Exercise prompt: Take the data below and copy exactly the lines starting at the one with "D_ATTN = N_HEADS * HEAD_DIM" and finishing at the one with "conv_w: float32 [2, 3, 512]", both included.

Input records:
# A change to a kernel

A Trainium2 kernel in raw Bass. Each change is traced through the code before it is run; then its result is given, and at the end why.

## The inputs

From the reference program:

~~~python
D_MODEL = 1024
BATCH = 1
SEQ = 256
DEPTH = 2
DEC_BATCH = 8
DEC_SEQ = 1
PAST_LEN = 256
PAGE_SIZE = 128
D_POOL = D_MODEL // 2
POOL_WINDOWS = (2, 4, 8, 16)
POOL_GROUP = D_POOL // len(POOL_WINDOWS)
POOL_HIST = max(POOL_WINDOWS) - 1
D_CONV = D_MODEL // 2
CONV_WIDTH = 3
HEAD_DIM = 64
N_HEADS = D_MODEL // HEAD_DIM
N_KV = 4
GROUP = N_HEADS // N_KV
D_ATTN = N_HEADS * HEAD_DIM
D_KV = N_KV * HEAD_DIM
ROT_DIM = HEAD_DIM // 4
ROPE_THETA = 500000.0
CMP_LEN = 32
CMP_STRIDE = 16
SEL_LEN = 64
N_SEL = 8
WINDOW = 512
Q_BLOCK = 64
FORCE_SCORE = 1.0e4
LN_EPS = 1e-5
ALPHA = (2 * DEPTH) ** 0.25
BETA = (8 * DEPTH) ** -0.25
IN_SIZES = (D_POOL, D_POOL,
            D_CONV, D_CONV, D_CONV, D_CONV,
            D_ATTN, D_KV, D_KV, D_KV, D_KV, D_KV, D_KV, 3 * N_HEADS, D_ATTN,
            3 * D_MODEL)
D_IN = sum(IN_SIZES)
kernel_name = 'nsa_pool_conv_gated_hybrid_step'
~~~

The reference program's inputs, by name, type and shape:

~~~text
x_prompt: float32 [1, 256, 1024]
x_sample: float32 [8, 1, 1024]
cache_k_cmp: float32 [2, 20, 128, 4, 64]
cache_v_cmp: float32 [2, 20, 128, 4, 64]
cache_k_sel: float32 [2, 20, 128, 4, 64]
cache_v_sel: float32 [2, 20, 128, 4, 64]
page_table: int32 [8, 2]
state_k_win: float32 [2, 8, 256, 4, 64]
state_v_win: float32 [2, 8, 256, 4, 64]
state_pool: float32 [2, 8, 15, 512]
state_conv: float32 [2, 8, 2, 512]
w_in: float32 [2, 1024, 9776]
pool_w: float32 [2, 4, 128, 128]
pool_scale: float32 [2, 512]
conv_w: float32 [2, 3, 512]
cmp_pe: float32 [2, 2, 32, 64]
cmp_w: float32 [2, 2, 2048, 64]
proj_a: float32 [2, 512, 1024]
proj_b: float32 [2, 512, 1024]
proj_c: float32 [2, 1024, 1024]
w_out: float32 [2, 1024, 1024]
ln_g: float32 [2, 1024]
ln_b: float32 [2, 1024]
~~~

Final answer:
D_ATTN = N_HEADS * HEAD_DIM
D_KV = N_KV * HEAD_DIM
ROT_DIM = HEAD_DIM // 4
ROPE_THETA = 500000.0
CMP_LEN = 32
CMP_STRIDE = 16
SEL_LEN = 64
N_SEL = 8
WINDOW = 512
Q_BLOCK = 64
FORCE_SCORE = 1.0e4
LN_EPS = 1e-5
ALPHA = (2 * DEPTH) ** 0.25
BETA = (8 * DEPTH) ** -0.25
IN_SIZES = (D_POOL, D_POOL,
            D_CONV, D_CONV, D_CONV, D_CONV,
            D_ATTN, D_KV, D_KV, D_KV, D_KV, D_KV, D_KV, 3 * N_HEADS, D_ATTN,
            3 * D_MODEL)
D_IN = sum(IN_SIZES)
kernel_name = 'nsa_pool_conv_gated_hybrid_step'
~~~

The reference program's inputs, by name, type and shape:

~~~text
x_prompt: float32 [1, 256, 1024]
x_sample: float32 [8, 1, 1024]
cache_k_cmp: float32 [2, 20, 128, 4, 64]
cache_v_cmp: float32 [2, 20, 128, 4, 64]
cache_k_sel: float32 [2, 20, 128, 4, 64]
cache_v_sel: float32 [2, 20, 128, 4, 64]
page_table: int32 [8, 2]
state_k_win: float32 [2, 8, 256, 4, 64]
state_v_win: float32 [2, 8, 256, 4, 64]
state_pool: float32 [2, 8, 15, 512]
state_conv: float32 [2, 8, 2, 512]
w_in: float32 [2, 1024, 9776]
pool_w: float32 [2, 4, 128, 128]
pool_scale: float32 [2, 512]
conv_w: float32 [2, 3, 512]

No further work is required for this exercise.